YOUR ASSIGNMENT → Look through the material below and copy exactly the lines from the line with "### What carries over to other kernels?" to the line with "- Eight float32", those two lines included.

DATA SUPPLIED →

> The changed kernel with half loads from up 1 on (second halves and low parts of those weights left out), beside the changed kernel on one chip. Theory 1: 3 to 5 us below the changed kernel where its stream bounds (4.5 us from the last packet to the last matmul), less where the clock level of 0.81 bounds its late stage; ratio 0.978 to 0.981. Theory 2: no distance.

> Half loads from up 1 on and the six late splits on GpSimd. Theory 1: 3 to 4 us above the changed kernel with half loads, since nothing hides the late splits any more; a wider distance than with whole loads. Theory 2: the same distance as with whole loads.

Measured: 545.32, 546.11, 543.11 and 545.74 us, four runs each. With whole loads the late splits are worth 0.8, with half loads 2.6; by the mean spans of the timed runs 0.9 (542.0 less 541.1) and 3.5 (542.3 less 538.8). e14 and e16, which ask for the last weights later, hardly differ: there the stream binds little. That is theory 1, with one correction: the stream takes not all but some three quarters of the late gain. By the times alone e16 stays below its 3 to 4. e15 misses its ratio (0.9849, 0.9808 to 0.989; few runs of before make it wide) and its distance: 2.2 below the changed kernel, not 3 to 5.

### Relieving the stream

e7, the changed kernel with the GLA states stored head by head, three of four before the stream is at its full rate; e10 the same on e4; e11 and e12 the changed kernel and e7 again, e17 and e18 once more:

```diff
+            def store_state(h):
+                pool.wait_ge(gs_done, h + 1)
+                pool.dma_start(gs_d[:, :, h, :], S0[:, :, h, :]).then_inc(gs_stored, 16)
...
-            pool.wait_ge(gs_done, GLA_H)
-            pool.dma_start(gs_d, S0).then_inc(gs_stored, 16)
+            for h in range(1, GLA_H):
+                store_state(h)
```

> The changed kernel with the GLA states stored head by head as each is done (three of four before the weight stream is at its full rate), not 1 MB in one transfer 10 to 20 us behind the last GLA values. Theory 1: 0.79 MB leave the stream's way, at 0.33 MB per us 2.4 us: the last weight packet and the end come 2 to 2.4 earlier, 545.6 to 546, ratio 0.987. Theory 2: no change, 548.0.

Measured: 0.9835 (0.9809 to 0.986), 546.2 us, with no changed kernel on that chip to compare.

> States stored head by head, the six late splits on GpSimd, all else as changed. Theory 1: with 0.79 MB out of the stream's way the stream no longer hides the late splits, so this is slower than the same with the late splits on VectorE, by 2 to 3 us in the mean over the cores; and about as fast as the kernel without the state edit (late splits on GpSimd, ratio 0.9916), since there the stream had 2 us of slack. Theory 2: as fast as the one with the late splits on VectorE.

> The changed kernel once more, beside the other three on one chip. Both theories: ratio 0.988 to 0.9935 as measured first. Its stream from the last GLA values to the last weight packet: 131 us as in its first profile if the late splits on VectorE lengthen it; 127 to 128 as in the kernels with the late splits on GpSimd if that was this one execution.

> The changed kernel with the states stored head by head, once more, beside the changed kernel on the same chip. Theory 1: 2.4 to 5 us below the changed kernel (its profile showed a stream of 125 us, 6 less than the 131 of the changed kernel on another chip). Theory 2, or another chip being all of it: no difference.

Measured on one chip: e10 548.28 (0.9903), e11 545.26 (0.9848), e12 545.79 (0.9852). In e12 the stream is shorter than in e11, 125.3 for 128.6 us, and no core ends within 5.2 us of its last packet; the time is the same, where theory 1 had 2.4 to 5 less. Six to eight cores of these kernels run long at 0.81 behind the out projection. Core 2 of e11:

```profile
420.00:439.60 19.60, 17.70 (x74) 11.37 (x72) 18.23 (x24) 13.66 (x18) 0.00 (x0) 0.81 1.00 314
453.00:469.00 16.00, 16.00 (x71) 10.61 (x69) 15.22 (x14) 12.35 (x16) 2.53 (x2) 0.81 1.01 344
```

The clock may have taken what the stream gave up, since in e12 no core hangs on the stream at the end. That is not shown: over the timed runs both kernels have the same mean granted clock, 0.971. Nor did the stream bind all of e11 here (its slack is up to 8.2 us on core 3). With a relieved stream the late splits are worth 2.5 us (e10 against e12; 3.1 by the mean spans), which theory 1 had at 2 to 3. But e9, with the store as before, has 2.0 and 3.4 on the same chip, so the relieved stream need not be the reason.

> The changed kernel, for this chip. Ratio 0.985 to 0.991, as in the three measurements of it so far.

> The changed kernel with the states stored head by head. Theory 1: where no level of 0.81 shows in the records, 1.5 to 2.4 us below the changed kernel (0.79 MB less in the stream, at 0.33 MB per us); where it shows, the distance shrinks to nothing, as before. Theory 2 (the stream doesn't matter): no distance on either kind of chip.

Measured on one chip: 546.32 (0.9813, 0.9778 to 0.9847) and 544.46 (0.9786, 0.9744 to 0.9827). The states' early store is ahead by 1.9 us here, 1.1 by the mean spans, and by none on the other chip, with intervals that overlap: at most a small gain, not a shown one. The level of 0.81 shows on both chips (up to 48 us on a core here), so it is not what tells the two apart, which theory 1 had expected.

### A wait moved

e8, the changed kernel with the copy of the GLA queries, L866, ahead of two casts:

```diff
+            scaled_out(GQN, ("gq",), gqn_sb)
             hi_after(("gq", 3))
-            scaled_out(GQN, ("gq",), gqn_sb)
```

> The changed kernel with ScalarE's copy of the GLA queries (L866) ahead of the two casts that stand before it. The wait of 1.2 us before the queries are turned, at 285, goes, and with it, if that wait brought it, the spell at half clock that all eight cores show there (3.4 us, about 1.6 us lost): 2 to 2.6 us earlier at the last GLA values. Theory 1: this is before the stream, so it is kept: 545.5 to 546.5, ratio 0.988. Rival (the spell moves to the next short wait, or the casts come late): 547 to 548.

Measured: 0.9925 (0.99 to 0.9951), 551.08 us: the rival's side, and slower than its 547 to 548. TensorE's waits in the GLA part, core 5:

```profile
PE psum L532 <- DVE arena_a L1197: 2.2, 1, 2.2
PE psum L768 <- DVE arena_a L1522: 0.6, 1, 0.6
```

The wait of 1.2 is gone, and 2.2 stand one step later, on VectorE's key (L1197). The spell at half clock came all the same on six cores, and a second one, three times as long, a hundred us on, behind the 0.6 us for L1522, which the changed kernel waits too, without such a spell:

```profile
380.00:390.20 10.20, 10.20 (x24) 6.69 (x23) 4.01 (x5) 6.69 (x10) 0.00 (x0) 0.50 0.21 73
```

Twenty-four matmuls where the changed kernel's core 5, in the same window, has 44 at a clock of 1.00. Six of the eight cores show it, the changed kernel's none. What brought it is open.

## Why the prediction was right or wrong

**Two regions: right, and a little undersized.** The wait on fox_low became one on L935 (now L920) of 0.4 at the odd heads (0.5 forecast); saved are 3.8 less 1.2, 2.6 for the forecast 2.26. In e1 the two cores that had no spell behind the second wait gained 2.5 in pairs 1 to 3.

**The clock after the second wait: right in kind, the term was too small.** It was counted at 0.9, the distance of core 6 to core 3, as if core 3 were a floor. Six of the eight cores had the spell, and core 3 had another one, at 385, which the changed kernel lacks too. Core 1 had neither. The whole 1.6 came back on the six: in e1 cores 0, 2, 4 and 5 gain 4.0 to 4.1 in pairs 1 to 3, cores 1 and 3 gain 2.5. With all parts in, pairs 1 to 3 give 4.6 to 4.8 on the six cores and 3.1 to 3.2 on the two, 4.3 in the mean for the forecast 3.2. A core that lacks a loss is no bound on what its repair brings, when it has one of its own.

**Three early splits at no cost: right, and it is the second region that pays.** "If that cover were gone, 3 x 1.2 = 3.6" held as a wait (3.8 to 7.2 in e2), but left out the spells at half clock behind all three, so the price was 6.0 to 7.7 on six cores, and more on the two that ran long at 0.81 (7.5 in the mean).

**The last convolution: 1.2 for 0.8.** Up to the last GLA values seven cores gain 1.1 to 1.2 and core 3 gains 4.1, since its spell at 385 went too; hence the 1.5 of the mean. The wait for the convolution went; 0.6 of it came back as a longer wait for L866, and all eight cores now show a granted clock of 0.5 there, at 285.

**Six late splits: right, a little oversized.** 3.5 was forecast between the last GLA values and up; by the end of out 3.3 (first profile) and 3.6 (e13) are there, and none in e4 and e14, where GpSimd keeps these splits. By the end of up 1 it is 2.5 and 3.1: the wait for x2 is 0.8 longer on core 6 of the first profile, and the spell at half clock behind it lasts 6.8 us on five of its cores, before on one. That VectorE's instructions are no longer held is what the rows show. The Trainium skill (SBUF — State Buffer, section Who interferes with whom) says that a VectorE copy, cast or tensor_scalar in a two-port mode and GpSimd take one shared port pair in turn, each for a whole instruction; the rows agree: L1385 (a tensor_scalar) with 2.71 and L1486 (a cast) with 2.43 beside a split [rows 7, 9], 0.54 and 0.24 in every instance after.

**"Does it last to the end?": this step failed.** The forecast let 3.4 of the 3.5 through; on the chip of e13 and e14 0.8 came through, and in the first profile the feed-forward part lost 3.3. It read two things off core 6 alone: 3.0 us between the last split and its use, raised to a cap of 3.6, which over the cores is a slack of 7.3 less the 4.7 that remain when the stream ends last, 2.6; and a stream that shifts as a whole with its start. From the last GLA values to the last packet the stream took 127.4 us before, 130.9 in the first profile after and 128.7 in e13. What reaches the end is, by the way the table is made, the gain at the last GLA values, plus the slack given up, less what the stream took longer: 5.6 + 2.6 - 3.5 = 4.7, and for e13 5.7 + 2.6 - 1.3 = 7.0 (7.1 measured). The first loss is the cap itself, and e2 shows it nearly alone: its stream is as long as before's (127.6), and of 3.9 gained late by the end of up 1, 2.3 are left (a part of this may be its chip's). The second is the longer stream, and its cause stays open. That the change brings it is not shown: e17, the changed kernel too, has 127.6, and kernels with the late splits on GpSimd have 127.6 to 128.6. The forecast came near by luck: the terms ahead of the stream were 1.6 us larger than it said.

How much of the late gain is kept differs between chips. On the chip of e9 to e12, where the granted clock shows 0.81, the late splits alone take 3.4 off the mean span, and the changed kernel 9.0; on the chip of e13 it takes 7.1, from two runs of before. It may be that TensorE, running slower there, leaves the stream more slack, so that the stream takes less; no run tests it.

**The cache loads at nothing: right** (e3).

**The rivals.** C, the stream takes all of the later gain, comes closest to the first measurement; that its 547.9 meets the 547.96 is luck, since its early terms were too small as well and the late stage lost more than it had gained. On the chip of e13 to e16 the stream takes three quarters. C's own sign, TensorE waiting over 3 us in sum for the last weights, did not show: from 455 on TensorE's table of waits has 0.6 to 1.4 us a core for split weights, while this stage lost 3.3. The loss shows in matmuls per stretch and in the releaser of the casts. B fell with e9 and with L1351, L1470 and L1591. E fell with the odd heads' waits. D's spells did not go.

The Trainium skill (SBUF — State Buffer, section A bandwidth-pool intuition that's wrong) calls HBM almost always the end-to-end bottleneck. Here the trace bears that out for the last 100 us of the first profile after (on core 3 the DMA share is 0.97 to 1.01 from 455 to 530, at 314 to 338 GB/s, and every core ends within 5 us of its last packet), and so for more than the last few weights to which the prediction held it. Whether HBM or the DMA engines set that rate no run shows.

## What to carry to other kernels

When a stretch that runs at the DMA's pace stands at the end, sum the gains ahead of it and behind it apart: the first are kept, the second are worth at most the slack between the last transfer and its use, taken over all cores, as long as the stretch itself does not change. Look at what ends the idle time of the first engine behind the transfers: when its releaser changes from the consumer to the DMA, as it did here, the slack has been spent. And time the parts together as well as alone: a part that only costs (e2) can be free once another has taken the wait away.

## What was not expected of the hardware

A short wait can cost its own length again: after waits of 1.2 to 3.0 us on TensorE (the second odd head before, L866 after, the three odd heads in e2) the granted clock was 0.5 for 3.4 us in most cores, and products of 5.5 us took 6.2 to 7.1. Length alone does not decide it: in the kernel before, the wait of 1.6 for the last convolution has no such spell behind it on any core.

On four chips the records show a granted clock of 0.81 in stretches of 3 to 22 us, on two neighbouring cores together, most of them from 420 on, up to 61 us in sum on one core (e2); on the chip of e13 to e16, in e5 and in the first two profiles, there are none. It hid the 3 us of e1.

...

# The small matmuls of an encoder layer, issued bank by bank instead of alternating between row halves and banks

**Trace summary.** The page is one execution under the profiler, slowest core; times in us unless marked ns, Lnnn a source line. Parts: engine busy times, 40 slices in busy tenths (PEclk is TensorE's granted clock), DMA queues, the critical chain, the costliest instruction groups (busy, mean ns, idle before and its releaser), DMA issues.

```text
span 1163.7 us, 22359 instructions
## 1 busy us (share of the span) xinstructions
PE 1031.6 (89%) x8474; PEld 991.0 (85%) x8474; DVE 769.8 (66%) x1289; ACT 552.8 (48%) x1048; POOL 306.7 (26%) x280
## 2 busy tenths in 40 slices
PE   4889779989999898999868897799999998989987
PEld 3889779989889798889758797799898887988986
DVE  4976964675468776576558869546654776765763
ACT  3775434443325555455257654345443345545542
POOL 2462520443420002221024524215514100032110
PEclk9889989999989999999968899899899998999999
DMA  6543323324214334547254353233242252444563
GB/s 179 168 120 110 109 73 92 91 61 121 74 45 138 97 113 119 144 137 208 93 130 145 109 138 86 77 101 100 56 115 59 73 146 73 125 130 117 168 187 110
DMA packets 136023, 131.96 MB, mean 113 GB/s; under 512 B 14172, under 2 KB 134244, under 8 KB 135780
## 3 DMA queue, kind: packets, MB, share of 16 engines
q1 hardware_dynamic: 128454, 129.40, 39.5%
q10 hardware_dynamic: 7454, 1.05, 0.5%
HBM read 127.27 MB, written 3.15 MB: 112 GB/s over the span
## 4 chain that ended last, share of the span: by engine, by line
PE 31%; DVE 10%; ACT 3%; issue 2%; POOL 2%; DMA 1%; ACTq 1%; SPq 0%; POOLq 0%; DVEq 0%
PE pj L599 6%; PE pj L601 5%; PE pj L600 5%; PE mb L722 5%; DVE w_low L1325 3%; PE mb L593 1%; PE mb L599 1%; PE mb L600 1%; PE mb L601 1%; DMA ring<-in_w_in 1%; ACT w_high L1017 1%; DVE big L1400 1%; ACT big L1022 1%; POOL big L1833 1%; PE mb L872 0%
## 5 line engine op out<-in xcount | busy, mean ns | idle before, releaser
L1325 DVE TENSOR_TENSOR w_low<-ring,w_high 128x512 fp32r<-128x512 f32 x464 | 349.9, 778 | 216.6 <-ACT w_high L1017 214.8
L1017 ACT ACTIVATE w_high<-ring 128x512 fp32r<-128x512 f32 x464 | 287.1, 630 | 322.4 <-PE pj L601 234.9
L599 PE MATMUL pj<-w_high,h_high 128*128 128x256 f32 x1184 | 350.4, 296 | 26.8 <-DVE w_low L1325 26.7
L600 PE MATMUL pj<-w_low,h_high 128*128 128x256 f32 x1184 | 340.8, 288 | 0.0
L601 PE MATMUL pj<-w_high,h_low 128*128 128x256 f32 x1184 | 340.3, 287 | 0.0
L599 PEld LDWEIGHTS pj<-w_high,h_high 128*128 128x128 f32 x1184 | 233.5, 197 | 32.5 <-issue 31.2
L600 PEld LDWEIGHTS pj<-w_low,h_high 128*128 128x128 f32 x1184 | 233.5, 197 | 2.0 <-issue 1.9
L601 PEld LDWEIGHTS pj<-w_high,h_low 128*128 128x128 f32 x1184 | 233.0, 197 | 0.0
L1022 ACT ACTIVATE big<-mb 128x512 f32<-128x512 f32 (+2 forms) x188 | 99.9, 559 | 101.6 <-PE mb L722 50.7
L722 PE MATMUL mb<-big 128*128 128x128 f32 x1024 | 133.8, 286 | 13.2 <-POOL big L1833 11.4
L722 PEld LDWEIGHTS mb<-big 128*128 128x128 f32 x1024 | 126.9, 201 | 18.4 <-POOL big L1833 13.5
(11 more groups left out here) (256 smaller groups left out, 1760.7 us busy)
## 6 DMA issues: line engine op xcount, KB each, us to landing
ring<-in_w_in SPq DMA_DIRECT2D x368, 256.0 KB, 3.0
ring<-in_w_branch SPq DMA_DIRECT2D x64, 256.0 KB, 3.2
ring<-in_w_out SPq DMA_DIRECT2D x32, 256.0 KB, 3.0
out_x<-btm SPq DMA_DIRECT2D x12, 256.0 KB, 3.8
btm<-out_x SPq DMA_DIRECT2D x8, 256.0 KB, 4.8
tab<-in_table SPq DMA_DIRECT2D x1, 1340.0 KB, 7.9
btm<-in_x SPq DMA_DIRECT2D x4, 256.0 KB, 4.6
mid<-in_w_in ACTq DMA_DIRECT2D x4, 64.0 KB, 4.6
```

---

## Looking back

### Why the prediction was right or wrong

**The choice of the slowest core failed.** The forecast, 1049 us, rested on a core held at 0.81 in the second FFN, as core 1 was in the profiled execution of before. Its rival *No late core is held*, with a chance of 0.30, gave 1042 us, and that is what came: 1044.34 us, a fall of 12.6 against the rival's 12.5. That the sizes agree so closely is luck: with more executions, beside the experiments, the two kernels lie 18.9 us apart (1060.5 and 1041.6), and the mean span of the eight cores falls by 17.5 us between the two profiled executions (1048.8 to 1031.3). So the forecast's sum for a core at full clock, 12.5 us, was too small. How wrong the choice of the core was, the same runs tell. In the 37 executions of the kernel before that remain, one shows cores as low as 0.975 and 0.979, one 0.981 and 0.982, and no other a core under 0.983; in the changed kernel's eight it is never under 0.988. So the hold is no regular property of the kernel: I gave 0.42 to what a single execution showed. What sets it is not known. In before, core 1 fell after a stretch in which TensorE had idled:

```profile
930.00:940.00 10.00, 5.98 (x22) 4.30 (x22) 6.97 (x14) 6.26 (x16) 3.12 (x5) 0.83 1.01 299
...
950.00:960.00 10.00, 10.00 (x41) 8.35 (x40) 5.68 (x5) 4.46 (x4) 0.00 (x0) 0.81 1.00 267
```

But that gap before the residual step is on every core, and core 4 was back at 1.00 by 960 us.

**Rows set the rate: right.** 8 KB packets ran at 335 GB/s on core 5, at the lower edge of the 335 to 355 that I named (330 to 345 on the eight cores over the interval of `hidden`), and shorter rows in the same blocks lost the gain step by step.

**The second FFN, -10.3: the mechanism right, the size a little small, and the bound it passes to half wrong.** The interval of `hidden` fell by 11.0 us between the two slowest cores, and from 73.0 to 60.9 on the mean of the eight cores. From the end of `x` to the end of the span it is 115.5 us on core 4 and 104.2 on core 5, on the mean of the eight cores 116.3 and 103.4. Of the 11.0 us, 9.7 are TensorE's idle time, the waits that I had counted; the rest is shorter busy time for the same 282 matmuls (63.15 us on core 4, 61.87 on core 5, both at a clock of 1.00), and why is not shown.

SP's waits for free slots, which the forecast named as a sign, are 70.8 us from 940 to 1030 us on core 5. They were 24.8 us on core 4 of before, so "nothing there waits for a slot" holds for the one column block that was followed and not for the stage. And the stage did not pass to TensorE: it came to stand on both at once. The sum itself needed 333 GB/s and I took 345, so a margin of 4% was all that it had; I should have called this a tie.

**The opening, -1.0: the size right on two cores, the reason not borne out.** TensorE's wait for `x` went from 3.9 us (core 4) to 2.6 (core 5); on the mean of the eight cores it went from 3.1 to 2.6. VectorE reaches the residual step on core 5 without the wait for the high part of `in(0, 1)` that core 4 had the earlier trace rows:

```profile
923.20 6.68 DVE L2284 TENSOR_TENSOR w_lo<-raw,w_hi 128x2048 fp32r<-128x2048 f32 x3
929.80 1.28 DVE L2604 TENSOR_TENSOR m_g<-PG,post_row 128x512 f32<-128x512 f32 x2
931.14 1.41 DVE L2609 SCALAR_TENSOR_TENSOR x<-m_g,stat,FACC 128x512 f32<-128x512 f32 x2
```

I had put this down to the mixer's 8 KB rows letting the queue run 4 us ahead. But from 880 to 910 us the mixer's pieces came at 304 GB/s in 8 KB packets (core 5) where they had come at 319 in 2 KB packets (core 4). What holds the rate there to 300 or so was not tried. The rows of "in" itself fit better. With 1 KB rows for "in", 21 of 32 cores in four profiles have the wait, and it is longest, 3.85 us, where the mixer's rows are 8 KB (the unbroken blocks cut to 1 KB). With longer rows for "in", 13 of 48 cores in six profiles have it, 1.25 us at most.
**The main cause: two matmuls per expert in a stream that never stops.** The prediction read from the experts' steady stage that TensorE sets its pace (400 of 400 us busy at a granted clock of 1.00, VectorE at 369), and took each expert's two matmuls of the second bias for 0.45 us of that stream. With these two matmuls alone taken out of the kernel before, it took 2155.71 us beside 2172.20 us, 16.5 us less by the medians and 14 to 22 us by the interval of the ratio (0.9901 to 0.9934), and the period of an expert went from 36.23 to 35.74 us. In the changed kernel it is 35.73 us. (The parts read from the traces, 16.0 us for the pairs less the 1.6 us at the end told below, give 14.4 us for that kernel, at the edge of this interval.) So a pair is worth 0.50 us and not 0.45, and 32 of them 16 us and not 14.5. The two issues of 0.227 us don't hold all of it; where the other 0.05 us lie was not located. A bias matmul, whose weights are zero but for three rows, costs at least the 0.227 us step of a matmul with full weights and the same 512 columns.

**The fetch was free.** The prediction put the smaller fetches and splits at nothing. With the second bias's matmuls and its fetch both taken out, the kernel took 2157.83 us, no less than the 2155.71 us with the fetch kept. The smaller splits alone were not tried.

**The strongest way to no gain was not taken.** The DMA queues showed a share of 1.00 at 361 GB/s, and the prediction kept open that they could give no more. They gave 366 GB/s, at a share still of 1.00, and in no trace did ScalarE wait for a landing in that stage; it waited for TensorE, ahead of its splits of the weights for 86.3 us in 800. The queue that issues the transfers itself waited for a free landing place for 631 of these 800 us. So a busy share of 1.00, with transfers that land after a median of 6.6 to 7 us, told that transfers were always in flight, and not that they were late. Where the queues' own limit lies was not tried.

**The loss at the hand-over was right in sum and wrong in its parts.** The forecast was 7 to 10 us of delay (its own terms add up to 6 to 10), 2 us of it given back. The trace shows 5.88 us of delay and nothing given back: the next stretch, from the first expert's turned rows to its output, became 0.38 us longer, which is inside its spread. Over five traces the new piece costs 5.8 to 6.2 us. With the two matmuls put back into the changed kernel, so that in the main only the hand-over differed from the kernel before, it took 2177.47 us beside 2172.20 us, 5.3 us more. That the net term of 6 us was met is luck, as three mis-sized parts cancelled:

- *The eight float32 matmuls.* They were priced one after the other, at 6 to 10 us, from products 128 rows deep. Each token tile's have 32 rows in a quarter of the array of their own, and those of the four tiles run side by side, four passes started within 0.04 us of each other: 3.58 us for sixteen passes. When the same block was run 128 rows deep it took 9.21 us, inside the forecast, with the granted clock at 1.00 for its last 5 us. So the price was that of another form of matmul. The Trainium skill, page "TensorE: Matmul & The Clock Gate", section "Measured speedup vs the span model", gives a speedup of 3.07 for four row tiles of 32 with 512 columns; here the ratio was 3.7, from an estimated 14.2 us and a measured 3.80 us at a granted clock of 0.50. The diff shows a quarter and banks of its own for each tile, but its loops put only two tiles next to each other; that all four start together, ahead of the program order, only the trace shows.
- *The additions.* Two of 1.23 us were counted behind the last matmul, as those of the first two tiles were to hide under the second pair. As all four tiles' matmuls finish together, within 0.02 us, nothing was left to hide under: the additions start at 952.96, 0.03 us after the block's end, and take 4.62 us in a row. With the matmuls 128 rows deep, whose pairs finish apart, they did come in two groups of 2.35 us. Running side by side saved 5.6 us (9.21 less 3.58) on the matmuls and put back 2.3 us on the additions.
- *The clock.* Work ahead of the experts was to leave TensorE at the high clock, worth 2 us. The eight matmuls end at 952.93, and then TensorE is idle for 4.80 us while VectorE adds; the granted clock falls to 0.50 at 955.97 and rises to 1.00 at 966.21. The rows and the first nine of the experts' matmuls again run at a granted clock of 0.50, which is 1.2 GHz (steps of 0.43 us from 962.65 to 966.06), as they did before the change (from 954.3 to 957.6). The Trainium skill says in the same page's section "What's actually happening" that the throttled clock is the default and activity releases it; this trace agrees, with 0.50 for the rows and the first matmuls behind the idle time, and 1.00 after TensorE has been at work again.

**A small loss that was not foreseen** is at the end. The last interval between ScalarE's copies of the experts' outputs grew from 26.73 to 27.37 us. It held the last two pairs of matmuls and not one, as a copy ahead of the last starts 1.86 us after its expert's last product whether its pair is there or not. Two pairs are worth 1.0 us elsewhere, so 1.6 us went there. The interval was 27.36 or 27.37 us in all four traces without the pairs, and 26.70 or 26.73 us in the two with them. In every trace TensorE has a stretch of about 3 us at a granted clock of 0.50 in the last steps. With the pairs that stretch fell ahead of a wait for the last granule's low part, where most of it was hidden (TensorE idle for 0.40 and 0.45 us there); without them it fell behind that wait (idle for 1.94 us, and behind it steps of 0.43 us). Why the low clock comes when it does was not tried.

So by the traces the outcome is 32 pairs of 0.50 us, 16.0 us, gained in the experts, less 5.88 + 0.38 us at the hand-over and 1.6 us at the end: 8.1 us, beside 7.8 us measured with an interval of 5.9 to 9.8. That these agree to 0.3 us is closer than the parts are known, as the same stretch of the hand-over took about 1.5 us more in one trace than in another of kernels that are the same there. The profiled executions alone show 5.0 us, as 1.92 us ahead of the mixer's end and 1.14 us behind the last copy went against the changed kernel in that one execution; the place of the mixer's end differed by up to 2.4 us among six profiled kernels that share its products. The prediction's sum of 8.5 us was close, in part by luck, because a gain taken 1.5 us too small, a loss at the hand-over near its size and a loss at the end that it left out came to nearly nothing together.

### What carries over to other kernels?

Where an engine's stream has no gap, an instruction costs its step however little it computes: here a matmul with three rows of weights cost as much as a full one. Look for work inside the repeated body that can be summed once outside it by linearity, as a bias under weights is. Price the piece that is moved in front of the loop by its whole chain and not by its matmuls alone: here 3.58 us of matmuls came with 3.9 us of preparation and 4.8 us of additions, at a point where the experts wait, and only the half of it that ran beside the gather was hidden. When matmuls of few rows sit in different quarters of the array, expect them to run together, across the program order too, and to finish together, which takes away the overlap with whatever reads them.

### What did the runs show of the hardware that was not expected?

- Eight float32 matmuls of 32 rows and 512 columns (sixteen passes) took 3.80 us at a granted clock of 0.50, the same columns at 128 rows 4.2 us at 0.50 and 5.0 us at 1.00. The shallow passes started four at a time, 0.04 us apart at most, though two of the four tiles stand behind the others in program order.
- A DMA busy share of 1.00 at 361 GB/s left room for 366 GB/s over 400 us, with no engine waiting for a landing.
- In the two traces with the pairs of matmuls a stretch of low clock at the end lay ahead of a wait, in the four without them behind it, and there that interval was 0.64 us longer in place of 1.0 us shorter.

FINISHED EXERCISE →
### What carries over to other kernels?

Where an engine's stream has no gap, an instruction costs its step however little it computes: here a matmul with three rows of weights cost as much as a full one. Look for work inside the repeated body that can be summed once outside it by linearity, as a bias under weights is. Price the piece that is moved in front of the loop by its whole chain and not by its matmuls alone: here 3.58 us of matmuls came with 3.9 us of preparation and 4.8 us of additions, at a point where the experts wait, and only the half of it that ran beside the gather was hidden. When matmuls of few rows sit in different quarters of the array, expect them to run together, across the program order too, and to finish together, which takes away the overlap with whatever reads them.

### What did the runs show of the hardware that was not expected?

- Eight float32 matmuls of 32 rows and 512 columns (sixteen passes) took 3.80 us at a granted clock of 0.50, the same columns at 128 rows 4.2 us at 0.50 and 5.0 us at 1.00. The shallow passes started four at a time, 0.04 us apart at most, though two of the four tiles stand behind the others in program order.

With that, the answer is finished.